Content starts
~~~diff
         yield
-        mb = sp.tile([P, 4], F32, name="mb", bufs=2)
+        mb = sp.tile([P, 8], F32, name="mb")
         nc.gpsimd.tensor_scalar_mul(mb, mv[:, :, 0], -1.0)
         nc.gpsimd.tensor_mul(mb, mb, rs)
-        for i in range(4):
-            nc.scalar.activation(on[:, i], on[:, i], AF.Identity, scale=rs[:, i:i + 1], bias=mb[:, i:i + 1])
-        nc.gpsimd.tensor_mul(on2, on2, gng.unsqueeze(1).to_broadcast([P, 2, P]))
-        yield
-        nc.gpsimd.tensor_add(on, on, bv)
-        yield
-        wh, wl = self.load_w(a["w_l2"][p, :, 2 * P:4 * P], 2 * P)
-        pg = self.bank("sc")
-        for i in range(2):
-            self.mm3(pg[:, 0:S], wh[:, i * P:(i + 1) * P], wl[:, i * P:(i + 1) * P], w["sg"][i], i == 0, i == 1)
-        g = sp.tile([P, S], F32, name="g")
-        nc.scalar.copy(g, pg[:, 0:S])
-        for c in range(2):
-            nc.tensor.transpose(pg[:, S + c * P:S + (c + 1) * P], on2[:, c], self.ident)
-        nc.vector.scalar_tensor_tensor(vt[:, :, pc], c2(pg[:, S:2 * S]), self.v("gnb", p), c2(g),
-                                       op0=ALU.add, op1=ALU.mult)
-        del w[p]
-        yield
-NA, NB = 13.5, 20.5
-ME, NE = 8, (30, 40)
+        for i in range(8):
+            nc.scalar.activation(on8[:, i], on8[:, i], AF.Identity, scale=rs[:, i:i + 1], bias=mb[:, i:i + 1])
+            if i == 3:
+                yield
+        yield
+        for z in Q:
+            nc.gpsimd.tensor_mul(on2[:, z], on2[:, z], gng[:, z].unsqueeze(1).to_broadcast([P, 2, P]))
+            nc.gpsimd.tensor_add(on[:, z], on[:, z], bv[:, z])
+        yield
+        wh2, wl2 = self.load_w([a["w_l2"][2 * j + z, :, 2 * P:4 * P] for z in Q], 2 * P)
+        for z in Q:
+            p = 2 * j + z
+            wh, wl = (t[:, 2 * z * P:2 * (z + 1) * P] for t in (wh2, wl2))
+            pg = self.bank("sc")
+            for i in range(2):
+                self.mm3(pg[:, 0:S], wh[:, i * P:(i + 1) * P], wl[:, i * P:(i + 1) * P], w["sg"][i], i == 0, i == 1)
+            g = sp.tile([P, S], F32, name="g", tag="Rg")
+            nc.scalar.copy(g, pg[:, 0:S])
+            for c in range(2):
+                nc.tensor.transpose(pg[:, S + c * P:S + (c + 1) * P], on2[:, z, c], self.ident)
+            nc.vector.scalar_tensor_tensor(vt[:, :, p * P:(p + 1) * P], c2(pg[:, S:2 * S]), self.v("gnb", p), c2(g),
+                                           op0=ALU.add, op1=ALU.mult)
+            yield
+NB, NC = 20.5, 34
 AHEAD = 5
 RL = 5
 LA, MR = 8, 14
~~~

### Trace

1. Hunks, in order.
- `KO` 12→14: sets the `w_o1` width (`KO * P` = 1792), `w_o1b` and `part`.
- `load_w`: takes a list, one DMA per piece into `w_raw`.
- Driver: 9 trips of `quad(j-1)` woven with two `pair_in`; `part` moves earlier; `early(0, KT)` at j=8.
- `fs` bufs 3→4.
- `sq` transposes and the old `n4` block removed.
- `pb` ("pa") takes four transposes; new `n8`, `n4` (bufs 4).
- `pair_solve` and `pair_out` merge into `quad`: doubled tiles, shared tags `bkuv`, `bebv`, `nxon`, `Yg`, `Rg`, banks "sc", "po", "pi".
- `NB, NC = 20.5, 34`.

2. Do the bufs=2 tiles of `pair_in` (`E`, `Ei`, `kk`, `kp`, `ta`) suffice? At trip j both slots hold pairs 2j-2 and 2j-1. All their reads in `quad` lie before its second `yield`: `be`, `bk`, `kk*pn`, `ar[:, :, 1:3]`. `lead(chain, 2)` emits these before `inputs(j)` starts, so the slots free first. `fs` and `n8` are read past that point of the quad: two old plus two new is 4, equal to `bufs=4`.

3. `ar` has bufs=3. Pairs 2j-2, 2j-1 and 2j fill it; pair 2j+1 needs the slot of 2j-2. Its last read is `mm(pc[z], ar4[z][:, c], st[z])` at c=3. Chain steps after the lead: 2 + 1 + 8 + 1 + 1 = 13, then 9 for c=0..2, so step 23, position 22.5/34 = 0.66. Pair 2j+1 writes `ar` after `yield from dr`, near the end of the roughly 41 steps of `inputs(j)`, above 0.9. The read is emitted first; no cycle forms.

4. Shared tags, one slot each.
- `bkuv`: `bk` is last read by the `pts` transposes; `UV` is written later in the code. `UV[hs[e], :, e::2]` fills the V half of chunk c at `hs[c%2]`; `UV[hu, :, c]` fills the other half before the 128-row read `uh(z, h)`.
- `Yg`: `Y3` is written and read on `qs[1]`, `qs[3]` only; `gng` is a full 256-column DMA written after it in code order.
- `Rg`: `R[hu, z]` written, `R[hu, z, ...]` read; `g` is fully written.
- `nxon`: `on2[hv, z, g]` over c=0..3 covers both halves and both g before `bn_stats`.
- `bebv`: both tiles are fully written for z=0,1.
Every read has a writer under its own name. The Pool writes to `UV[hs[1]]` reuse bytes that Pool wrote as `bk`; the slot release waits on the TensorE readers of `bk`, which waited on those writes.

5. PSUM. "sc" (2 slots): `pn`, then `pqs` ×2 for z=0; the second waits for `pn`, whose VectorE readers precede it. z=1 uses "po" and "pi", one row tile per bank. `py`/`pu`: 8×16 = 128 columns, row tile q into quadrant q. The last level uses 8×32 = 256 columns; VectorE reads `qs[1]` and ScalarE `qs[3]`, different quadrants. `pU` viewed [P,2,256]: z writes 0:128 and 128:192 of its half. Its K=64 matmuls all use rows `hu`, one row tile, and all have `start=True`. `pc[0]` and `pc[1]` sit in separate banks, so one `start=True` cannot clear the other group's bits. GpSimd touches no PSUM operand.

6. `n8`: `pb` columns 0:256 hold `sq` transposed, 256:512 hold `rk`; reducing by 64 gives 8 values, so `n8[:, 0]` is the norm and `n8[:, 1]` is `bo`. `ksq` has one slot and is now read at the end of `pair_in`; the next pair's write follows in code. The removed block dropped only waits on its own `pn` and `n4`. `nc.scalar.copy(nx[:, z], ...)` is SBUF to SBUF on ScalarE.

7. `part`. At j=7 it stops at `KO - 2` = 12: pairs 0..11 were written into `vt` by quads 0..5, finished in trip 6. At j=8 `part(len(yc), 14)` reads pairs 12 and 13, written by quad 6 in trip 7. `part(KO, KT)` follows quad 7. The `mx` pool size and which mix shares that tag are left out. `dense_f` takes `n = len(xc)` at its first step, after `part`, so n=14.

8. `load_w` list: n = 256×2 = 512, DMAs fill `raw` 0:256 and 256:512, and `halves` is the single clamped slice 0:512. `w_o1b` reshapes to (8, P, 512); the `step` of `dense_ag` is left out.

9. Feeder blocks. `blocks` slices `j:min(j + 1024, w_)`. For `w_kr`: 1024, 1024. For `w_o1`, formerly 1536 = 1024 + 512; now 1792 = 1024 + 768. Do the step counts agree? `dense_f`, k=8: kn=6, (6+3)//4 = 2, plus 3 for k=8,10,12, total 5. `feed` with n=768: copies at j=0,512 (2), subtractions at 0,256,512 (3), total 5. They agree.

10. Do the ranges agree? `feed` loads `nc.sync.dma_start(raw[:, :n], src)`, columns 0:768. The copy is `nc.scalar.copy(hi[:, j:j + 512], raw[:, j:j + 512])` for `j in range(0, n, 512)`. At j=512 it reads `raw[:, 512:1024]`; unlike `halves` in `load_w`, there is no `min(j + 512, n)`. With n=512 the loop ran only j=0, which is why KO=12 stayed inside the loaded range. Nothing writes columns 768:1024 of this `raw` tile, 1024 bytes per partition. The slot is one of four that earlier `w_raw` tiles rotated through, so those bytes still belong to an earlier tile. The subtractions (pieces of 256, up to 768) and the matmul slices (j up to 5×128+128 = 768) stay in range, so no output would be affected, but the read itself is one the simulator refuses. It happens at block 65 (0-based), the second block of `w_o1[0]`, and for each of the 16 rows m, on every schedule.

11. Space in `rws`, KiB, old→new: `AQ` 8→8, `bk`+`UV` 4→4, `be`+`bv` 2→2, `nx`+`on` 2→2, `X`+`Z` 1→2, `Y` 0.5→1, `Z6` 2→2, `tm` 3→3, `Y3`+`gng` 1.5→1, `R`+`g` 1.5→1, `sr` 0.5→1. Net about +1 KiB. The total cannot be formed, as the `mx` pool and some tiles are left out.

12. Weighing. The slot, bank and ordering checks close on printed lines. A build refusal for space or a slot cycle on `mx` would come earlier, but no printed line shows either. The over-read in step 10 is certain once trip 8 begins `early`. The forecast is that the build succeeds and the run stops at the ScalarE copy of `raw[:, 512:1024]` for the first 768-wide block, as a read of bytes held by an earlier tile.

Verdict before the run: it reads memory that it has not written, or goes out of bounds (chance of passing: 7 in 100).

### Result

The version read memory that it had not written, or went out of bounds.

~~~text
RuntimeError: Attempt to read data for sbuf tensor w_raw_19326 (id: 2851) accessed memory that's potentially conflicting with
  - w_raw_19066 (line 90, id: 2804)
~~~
Content ends
## Task item
After locating the line holding "doubled tiles, shared" above, output exactly that line and every line after it through the line holding "2. Do the bufs=2". Include nothing else.

## Task solution
- `pair_solve` and `pair_out` merge into `quad`: doubled tiles, shared tags `bkuv`, `bebv`, `nxon`, `Yg`, `Rg`, banks "sc", "po", "pi".
- `NB, NC = 20.5, 34`.

2. Do the bufs=2 tiles of `pair_in` (`E`, `Ei`, `kk`, `kp`, `ta`) suffice? At trip j both slots hold pairs 2j-2 and 2j-1. All their reads in `quad` lie before its second `yield`: `be`, `bk`, `kk*pn`, `ar[:, :, 1:3]`. `lead(chain, 2)` emits these before `inputs(j)` starts, so the slots free first. `fs` and `n8` are read past that point of the quad: two old plus two new is 4, equal to `bufs=4`.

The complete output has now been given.